*EXERCISE REQUIREMENTS*
Which lines in the records below contain the word "noise"? Copy each one out.

Items listed in a dataset:
* * * *

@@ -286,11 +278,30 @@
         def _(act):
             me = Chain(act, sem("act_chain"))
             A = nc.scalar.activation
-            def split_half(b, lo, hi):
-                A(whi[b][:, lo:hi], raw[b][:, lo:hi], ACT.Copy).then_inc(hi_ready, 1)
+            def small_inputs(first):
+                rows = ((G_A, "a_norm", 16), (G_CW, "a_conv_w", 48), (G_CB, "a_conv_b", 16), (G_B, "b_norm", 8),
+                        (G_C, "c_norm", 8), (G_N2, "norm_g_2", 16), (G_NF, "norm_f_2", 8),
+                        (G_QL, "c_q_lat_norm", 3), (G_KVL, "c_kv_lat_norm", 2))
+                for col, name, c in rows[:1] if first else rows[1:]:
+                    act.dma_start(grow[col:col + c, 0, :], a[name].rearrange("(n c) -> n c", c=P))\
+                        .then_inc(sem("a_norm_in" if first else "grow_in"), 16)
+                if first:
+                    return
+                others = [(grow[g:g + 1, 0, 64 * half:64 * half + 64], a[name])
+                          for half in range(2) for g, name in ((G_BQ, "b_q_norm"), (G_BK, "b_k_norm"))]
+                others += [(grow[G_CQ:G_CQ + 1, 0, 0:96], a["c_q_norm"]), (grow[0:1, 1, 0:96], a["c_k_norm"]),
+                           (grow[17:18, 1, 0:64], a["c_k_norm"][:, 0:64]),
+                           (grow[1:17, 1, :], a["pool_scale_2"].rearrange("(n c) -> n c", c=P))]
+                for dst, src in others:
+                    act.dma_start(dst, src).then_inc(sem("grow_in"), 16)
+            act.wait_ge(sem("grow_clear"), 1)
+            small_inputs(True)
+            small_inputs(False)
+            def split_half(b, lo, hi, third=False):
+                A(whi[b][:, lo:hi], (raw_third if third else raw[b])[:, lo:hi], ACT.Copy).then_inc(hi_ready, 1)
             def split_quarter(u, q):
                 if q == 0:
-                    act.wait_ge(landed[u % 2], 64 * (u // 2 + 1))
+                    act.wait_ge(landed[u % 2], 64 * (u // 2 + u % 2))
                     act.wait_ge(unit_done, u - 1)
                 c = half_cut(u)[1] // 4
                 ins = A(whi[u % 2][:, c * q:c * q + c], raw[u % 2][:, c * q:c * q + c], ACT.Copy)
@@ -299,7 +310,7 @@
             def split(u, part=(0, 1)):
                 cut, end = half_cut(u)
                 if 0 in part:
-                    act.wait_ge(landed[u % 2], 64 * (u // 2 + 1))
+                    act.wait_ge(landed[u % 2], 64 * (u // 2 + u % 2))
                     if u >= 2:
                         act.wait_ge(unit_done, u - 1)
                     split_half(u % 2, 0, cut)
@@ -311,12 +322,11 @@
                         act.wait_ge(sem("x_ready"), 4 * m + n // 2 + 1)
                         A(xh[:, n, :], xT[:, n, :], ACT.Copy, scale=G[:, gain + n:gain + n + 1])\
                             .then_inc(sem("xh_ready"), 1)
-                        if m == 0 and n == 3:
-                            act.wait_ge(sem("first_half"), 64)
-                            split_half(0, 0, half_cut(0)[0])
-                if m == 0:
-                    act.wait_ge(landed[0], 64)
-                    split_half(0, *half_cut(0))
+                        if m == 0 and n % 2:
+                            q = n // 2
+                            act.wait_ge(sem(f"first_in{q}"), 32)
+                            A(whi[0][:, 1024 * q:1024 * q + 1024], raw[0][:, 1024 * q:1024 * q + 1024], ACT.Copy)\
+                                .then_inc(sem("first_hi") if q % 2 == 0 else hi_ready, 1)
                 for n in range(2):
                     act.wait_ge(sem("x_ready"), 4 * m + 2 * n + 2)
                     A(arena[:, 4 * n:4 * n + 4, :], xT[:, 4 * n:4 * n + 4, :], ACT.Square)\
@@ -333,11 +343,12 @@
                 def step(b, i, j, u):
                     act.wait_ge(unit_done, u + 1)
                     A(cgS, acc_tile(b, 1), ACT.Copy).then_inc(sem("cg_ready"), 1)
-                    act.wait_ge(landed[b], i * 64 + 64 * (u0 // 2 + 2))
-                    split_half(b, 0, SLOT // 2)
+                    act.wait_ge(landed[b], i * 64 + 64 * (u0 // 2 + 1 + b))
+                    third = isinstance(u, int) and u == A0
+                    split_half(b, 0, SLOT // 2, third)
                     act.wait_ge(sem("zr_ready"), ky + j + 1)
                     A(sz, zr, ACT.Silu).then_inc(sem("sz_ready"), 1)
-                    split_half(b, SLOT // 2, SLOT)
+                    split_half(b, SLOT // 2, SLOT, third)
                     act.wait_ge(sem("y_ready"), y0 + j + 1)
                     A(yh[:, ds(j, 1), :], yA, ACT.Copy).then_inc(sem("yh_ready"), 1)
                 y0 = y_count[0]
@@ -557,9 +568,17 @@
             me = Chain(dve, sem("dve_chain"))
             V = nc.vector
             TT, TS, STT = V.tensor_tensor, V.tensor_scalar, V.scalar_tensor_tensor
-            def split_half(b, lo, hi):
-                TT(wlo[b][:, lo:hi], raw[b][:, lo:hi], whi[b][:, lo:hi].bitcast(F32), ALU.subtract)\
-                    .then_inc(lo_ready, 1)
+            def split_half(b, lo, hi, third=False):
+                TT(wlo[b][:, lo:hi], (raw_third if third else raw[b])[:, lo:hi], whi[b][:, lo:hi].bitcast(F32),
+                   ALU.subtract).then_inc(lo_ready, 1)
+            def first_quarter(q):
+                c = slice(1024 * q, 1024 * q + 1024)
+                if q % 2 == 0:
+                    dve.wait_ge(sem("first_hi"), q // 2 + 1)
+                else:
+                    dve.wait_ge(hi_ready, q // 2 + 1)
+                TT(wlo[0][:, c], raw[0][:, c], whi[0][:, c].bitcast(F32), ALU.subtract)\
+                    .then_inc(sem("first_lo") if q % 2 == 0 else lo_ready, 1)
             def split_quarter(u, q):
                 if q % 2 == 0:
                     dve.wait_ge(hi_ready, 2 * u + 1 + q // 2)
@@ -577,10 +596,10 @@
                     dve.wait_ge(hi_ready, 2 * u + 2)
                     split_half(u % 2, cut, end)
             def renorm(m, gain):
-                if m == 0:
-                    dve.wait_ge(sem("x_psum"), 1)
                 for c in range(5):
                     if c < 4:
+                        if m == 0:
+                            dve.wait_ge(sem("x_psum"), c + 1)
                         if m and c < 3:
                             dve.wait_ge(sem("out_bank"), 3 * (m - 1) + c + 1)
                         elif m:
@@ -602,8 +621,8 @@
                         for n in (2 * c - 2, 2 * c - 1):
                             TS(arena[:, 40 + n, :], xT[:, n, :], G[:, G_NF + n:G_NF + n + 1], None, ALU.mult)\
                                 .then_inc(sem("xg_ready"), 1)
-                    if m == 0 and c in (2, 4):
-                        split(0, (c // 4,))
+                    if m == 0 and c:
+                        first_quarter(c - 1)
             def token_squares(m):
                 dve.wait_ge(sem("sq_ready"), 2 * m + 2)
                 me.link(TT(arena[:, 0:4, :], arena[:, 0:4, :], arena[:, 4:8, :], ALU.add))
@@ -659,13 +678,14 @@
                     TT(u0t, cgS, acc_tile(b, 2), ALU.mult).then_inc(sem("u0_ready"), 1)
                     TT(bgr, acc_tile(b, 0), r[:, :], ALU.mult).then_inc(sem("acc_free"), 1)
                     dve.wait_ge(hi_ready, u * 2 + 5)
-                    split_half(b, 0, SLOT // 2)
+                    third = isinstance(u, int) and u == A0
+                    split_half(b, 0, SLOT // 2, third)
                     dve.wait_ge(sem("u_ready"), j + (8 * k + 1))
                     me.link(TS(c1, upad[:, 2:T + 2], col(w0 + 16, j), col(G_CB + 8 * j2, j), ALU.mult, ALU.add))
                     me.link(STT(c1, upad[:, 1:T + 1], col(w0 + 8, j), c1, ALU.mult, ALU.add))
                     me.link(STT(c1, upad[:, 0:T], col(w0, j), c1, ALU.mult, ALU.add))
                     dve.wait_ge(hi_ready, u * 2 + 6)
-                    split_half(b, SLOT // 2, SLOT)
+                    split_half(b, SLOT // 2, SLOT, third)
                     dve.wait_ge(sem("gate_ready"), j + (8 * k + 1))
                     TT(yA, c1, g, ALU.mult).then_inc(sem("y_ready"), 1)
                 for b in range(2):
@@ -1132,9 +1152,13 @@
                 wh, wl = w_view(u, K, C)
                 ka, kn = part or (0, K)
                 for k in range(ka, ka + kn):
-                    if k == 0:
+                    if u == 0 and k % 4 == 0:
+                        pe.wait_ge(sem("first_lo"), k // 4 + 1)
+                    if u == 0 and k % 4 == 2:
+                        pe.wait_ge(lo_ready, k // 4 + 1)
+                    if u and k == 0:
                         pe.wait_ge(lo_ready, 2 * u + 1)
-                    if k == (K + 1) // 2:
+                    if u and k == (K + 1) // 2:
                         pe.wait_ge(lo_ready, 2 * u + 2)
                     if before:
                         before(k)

* * * *

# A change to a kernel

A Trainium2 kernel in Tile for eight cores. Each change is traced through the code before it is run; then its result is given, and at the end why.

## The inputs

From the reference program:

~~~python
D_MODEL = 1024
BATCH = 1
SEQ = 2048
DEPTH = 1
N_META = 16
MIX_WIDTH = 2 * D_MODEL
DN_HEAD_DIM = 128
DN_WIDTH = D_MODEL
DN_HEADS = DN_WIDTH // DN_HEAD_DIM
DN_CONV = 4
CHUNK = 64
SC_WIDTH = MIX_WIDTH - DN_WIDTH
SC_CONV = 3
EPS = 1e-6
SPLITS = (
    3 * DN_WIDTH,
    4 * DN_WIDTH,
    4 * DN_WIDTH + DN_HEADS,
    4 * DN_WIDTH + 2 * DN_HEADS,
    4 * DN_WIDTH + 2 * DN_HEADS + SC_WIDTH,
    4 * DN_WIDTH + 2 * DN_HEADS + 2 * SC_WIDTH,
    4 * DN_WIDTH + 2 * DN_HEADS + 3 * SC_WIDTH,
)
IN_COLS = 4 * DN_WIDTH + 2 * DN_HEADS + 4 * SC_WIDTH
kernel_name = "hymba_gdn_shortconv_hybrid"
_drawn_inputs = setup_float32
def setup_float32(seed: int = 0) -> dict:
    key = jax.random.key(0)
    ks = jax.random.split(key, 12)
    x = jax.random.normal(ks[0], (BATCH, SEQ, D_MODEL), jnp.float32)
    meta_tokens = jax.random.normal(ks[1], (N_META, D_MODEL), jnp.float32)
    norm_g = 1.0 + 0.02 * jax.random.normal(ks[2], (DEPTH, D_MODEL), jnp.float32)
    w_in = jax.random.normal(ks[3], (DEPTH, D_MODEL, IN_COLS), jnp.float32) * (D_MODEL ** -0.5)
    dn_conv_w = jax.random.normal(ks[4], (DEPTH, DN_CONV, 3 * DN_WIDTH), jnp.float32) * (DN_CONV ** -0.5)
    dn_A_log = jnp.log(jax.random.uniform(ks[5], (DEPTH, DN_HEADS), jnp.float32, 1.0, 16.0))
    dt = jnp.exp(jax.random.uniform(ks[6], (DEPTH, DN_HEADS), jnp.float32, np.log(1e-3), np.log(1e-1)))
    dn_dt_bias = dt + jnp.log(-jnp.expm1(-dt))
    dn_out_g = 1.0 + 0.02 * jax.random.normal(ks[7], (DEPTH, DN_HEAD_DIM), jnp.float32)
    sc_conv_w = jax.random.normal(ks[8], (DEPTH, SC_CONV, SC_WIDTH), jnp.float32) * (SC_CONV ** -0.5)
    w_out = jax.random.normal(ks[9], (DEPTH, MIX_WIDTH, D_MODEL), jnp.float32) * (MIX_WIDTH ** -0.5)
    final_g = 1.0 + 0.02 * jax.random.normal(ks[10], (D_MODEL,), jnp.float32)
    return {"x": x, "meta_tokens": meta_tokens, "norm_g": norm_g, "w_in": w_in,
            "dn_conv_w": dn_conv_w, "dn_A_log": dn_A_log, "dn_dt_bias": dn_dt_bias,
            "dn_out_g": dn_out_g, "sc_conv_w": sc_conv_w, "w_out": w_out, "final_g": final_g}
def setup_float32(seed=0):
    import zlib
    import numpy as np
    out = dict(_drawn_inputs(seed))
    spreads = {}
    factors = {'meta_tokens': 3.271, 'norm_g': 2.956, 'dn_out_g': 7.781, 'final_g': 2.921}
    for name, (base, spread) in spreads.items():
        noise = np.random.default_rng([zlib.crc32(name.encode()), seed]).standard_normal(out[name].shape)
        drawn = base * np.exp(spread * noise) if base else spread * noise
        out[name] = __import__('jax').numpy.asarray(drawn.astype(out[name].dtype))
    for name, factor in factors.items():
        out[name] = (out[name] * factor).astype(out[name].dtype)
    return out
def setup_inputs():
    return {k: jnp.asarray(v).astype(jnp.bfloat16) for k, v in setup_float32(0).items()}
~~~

* * * *

*TASK ANSWER*
        noise = np.random.default_rng([zlib.crc32(name.encode()), seed]).standard_normal(out[name].shape)
        drawn = base * np.exp(spread * noise) if base else spread * noise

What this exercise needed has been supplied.